• **DATA FOR REVIEW**:
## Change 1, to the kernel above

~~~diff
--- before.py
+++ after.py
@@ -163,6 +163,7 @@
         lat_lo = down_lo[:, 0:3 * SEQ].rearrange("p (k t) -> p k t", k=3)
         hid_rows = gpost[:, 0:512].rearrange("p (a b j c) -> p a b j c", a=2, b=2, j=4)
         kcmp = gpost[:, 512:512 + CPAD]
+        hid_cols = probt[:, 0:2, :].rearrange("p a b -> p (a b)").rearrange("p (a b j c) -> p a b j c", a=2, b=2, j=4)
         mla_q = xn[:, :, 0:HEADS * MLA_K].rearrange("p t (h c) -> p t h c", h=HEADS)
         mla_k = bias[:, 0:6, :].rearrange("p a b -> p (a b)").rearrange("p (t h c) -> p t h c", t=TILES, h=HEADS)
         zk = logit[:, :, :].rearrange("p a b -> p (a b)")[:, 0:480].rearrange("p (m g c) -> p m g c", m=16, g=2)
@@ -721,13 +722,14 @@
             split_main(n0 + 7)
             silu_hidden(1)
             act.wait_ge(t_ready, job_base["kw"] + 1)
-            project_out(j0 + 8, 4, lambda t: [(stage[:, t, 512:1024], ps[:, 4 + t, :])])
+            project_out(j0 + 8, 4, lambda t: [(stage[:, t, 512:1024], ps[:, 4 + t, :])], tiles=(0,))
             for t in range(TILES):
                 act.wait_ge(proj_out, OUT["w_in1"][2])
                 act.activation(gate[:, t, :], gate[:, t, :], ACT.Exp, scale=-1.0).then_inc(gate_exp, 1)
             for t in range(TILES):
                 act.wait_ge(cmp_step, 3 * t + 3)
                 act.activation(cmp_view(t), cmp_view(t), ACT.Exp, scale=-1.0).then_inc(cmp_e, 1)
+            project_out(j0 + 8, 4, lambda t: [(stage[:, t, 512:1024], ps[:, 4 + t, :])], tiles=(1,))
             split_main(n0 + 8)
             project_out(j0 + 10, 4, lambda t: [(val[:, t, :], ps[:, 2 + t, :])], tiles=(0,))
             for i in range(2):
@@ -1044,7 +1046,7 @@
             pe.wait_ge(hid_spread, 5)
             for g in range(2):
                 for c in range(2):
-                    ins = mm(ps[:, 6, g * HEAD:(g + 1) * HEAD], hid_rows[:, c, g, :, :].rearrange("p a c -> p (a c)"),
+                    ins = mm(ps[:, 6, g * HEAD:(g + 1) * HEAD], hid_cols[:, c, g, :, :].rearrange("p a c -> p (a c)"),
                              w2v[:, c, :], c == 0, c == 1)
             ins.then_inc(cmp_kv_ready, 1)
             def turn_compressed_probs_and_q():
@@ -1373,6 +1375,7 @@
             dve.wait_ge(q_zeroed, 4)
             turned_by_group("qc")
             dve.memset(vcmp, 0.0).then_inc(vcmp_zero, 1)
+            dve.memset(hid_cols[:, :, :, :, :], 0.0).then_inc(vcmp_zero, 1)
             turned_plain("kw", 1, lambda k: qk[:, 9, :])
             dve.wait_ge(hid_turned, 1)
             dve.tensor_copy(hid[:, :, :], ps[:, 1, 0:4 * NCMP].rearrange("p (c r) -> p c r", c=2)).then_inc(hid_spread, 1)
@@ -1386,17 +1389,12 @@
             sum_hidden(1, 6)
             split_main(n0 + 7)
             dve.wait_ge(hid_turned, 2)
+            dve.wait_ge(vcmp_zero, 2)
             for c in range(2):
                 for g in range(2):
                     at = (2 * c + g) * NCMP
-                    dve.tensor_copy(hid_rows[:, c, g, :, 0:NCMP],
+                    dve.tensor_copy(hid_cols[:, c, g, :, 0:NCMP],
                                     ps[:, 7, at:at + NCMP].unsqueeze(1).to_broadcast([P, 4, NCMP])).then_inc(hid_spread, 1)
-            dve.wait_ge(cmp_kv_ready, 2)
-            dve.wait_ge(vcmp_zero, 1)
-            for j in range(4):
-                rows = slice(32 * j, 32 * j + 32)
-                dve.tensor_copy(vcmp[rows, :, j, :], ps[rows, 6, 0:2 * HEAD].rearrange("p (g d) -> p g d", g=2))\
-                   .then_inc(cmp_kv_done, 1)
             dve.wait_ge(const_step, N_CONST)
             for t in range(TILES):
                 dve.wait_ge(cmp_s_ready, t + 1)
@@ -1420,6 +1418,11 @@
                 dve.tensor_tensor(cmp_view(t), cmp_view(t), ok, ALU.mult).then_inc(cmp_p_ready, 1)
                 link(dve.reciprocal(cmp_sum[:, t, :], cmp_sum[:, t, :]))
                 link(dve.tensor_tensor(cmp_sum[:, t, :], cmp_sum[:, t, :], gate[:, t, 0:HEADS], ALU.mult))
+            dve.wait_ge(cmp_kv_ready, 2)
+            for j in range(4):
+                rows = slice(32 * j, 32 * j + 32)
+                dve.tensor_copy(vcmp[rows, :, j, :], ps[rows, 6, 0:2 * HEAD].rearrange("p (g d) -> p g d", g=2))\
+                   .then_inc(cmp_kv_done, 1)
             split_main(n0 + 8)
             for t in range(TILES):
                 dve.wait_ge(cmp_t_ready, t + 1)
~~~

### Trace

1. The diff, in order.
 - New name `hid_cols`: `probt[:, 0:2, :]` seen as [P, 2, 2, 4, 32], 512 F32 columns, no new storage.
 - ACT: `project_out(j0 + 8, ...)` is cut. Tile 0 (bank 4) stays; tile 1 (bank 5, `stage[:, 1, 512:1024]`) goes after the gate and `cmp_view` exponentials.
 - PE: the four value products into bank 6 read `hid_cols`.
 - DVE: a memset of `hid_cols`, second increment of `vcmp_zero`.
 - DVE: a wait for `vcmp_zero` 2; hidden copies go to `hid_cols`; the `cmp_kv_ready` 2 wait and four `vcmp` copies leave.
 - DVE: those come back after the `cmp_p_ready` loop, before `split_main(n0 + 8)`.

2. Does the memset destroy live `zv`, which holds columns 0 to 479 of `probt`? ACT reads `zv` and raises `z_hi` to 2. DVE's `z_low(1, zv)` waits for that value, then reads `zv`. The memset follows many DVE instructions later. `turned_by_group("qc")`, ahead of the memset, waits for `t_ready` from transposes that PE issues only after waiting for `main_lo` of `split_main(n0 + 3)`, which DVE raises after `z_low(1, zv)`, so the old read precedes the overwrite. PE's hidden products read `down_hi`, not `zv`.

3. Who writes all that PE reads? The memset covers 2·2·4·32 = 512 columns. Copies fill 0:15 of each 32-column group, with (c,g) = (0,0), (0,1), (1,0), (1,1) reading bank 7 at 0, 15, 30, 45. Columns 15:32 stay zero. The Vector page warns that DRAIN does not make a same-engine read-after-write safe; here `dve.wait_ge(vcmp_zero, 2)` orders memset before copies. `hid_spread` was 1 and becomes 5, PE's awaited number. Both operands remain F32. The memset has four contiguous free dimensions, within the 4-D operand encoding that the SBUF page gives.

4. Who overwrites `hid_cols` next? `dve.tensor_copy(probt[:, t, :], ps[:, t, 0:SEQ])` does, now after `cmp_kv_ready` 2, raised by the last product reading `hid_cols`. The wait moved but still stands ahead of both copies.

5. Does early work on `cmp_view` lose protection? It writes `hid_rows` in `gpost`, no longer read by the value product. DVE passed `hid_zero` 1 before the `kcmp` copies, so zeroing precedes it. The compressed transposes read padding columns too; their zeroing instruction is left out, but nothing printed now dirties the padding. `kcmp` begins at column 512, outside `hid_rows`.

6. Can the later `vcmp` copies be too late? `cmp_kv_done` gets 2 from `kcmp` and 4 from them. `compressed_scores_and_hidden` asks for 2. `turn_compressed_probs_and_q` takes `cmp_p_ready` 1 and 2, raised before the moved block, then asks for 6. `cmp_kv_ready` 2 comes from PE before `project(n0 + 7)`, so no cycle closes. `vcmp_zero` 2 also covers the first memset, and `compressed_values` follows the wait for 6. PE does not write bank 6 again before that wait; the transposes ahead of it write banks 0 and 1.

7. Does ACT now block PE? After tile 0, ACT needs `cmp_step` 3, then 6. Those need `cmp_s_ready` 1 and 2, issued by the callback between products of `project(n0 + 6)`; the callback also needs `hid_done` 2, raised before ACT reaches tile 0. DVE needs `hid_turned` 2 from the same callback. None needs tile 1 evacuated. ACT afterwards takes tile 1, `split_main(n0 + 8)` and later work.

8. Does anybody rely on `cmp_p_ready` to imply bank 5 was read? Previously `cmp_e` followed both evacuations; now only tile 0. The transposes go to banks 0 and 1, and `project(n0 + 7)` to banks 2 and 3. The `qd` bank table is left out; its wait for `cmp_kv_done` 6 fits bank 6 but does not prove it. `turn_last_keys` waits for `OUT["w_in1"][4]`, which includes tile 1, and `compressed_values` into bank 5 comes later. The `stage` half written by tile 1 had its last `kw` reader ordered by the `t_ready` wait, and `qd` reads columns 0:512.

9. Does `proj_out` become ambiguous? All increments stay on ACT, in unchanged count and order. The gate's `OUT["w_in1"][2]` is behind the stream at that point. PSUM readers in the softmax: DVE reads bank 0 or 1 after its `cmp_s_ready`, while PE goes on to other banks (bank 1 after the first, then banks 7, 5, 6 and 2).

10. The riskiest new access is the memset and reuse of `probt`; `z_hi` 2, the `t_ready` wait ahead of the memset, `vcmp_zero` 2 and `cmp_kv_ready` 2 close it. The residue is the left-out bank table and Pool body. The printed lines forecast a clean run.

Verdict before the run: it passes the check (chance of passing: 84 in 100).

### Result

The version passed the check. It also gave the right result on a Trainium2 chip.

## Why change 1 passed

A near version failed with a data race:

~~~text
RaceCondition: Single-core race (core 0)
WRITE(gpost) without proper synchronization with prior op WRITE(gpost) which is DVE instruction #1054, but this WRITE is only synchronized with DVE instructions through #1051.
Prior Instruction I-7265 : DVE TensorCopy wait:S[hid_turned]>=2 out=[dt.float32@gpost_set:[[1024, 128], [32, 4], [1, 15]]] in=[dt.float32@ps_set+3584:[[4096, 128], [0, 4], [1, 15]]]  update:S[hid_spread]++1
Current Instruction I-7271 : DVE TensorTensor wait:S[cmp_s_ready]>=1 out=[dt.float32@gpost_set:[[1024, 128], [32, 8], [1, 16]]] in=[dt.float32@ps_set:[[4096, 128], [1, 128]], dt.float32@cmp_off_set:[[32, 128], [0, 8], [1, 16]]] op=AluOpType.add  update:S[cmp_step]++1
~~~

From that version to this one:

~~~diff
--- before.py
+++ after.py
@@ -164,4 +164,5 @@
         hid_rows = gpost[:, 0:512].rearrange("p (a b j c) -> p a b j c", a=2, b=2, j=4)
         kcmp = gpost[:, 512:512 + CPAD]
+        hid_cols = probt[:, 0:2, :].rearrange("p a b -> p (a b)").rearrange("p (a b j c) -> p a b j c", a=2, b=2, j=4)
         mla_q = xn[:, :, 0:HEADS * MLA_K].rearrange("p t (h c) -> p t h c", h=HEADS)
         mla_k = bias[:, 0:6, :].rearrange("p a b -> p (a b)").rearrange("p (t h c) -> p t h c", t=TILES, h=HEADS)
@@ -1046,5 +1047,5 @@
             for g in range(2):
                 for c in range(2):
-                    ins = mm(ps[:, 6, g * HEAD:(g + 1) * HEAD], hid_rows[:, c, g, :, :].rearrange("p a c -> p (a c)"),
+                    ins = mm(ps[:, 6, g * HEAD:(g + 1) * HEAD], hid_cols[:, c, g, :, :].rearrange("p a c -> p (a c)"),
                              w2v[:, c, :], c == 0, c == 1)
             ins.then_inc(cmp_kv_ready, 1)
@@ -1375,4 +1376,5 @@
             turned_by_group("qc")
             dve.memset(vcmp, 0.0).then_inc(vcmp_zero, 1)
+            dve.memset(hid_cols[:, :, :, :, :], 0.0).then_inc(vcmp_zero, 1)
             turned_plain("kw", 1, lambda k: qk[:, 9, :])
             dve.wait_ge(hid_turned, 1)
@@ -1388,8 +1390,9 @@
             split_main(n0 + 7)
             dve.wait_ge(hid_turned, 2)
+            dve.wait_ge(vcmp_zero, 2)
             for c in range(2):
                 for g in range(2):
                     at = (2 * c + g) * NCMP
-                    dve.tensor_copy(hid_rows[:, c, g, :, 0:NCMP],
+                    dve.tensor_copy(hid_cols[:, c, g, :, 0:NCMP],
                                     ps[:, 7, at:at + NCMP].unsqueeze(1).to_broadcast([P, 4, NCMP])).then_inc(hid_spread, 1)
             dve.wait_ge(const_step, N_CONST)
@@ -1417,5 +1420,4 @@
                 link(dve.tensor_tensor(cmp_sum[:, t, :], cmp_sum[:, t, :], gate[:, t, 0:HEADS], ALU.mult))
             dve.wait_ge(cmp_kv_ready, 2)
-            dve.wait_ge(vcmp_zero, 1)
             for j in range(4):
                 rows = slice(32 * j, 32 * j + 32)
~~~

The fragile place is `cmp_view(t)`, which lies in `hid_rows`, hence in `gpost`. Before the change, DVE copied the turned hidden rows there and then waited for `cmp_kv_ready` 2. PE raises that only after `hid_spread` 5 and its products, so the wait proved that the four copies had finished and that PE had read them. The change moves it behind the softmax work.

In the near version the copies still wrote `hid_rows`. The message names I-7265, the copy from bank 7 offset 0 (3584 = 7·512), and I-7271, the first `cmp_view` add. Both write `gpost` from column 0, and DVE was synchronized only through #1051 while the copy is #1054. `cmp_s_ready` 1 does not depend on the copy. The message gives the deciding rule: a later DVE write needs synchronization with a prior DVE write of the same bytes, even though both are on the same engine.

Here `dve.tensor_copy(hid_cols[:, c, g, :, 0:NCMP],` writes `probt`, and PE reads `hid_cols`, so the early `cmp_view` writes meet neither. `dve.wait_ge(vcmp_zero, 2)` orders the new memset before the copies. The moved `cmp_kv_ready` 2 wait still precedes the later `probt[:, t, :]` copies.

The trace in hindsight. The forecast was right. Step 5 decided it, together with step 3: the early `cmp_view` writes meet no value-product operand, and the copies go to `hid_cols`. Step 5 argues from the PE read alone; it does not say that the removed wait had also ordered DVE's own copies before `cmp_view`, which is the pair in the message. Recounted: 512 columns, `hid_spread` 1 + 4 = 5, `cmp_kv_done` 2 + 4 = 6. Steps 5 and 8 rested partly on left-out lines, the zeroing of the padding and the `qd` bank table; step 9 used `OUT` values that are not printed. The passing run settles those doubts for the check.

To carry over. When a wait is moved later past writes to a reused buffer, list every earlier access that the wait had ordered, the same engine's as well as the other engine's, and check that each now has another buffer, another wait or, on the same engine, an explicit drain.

• **WORK TASK**: Wherever "reading" appears in a line of the entries, copy that line.

• **ANSWER AREA**:
3. Who writes all that PE reads? The memset covers 2·2·4·32 = 512 columns. Copies fill 0:15 of each 32-column group, with (c,g) = (0,0), (0,1), (1,0), (1,1) reading bank 7 at 0, 15, 30, 45. Columns 15:32 stay zero. The Vector page warns that DRAIN does not make a same-engine read-after-write safe; here `dve.wait_ge(vcmp_zero, 2)` orders memset before copies. `hid_spread` was 1 and becomes 5, PE's awaited number. Both operands remain F32. The memset has four contiguous free dimensions, within the 4-D operand encoding that the SBUF page gives.
4. Who overwrites `hid_cols` next? `dve.tensor_copy(probt[:, t, :], ps[:, t, 0:SEQ])` does, now after `cmp_kv_ready` 2, raised by the last product reading `hid_cols`. The wait moved but still stands ahead of both copies.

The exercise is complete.